[WORK ITEM]
Reproduce exactly, from the data that follows, the line with "values (not run).", the line with "## On a chip", and every line that lies between them.

[RECORDS TO PROCESS]
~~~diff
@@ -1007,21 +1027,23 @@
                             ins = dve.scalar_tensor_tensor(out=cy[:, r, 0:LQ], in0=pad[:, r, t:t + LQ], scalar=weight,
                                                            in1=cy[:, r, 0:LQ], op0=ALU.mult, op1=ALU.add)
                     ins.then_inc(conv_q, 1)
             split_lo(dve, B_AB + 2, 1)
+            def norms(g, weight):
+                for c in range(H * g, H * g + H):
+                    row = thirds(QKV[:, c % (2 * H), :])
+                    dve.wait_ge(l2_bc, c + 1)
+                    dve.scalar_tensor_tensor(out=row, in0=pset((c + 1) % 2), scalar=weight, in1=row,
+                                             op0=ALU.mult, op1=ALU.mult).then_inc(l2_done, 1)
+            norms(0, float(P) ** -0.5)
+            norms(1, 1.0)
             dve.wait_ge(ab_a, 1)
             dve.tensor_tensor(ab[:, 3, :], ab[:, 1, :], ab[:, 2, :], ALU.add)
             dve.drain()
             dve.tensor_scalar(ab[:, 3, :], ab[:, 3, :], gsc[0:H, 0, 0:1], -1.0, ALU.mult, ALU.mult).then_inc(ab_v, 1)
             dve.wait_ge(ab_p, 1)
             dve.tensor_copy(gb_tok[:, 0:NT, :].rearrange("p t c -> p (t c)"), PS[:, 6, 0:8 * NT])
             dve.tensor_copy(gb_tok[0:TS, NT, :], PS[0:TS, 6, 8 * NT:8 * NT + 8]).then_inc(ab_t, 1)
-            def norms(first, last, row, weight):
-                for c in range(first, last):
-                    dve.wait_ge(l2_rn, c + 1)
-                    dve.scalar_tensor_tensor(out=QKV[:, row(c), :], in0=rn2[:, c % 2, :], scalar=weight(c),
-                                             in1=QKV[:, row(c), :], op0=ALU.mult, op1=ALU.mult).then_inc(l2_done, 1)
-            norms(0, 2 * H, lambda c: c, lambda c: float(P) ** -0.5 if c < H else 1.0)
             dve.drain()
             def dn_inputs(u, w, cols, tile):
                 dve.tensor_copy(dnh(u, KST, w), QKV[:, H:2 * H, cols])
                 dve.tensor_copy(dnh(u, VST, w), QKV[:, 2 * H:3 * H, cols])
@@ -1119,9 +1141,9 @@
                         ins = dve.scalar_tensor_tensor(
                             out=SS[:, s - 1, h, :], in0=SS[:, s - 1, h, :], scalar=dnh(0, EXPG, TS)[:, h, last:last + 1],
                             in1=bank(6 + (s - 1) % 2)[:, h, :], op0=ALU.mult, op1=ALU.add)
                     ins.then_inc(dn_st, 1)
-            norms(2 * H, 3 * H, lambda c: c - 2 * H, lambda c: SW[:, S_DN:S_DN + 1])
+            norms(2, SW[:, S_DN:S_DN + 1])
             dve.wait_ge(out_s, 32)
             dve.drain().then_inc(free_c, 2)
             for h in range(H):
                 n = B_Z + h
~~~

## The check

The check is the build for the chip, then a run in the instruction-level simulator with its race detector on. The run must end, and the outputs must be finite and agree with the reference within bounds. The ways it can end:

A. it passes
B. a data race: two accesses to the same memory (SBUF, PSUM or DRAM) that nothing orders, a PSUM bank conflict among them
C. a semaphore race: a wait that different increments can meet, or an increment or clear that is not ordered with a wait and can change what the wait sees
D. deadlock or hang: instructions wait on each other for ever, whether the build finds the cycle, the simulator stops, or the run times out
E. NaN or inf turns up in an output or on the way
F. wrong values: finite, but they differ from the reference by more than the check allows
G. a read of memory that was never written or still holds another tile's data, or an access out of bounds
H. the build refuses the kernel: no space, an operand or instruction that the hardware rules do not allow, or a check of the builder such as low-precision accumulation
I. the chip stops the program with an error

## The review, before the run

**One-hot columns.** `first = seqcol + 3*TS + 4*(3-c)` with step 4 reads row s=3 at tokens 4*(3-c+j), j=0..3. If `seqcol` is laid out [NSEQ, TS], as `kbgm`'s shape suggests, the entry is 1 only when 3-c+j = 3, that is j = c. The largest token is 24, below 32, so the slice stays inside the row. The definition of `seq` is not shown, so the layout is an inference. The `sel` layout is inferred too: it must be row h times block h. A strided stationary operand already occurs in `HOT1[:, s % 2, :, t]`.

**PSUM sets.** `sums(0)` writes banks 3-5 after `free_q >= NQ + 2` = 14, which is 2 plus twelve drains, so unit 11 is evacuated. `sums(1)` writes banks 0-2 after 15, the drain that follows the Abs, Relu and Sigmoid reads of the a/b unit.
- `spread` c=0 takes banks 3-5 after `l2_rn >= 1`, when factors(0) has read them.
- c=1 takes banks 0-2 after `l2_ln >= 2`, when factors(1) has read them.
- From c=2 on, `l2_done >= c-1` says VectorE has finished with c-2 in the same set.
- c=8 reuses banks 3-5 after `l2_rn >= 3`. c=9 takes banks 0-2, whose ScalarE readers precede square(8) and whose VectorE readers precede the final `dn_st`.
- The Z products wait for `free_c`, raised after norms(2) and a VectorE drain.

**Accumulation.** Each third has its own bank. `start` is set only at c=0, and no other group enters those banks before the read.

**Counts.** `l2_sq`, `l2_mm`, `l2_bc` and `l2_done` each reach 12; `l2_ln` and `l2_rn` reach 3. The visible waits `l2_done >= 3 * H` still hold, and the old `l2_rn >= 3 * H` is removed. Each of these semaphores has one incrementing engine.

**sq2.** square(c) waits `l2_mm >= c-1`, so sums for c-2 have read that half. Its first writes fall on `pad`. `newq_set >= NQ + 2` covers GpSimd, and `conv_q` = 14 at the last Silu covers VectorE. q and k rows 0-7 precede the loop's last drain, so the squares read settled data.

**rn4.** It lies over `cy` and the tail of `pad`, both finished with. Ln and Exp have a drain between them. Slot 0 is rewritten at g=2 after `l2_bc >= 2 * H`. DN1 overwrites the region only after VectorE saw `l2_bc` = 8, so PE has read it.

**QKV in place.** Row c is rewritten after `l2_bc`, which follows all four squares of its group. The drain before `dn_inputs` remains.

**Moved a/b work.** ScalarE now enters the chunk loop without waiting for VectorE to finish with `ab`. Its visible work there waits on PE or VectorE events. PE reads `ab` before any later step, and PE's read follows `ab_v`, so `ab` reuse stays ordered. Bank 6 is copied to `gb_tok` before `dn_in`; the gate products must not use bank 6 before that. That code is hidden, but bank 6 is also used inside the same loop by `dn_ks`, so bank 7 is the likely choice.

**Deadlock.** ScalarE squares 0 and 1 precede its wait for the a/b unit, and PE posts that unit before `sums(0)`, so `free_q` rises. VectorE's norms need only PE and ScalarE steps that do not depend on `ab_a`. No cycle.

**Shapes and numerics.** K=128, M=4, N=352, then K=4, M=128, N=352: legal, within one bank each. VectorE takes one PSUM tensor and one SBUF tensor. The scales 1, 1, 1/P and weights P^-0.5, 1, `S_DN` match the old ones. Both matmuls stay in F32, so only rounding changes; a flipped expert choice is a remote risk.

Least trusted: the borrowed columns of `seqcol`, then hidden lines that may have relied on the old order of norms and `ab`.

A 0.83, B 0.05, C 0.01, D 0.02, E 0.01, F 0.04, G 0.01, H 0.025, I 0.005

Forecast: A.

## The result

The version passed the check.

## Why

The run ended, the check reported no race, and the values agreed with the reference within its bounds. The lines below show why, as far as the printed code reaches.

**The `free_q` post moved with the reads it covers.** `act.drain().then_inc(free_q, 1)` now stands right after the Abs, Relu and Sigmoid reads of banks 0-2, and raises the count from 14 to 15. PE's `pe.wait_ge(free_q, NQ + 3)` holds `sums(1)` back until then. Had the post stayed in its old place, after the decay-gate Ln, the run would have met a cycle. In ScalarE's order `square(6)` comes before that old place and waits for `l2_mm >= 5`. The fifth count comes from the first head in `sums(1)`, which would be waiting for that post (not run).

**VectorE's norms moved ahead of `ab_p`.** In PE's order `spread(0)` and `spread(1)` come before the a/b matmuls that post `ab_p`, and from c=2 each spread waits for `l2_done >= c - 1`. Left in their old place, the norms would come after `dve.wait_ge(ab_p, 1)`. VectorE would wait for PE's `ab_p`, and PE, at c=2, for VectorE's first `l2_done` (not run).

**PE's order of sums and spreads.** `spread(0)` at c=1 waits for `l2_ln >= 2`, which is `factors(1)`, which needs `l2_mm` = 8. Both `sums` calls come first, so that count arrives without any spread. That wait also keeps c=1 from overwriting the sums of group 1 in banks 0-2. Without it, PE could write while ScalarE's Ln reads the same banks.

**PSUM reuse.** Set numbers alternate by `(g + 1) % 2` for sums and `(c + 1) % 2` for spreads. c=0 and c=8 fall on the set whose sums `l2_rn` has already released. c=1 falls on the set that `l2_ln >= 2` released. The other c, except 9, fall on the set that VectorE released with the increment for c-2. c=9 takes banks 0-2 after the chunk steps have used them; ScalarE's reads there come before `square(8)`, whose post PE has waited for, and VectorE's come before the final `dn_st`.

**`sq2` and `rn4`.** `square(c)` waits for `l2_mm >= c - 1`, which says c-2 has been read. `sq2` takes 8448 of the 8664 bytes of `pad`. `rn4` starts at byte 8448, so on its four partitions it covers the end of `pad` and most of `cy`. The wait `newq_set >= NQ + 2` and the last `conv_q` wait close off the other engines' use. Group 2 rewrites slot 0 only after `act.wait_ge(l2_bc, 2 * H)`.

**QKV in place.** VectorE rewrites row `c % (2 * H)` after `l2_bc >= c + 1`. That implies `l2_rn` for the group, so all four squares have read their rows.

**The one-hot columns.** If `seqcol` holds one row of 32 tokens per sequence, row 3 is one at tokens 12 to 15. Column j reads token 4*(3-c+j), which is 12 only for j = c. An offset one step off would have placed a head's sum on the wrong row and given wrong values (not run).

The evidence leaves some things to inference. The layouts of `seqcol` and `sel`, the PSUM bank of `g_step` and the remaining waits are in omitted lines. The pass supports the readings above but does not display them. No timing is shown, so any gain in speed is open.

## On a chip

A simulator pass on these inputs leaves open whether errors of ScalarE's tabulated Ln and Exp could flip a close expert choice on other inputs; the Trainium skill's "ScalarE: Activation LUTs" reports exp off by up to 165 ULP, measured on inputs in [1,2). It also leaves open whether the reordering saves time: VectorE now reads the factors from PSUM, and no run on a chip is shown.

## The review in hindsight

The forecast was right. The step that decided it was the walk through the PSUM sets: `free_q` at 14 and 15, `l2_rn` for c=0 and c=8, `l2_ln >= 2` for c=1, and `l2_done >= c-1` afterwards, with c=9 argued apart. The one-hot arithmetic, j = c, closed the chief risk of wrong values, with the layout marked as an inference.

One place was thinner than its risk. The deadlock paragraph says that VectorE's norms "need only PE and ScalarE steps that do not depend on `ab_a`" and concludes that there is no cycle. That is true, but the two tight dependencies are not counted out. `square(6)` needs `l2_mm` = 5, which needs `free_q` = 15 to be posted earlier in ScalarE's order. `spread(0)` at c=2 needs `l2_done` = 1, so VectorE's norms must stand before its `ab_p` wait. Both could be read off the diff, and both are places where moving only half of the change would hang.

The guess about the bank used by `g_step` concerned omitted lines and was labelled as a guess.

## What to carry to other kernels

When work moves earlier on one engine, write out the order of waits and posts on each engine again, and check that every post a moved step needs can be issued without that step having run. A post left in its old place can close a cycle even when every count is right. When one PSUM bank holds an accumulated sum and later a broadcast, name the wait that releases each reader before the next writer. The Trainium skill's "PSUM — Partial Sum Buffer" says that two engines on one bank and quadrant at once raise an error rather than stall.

[REPLY]
**The one-hot columns.** If `seqcol` holds one row of 32 tokens per sequence, row 3 is one at tokens 12 to 15. Column j reads token 4*(3-c+j), which is 12 only for j = c. An offset one step off would have placed a head's sum on the wrong row and given wrong values (not run).

The evidence leaves some things to inference. The layouts of `seqcol` and `sel`, the PSUM bank of `g_step` and the remaining waits are in omitted lines. The pass supports the readings above but does not display them. No timing is shown, so any gain in speed is open.

## On a chip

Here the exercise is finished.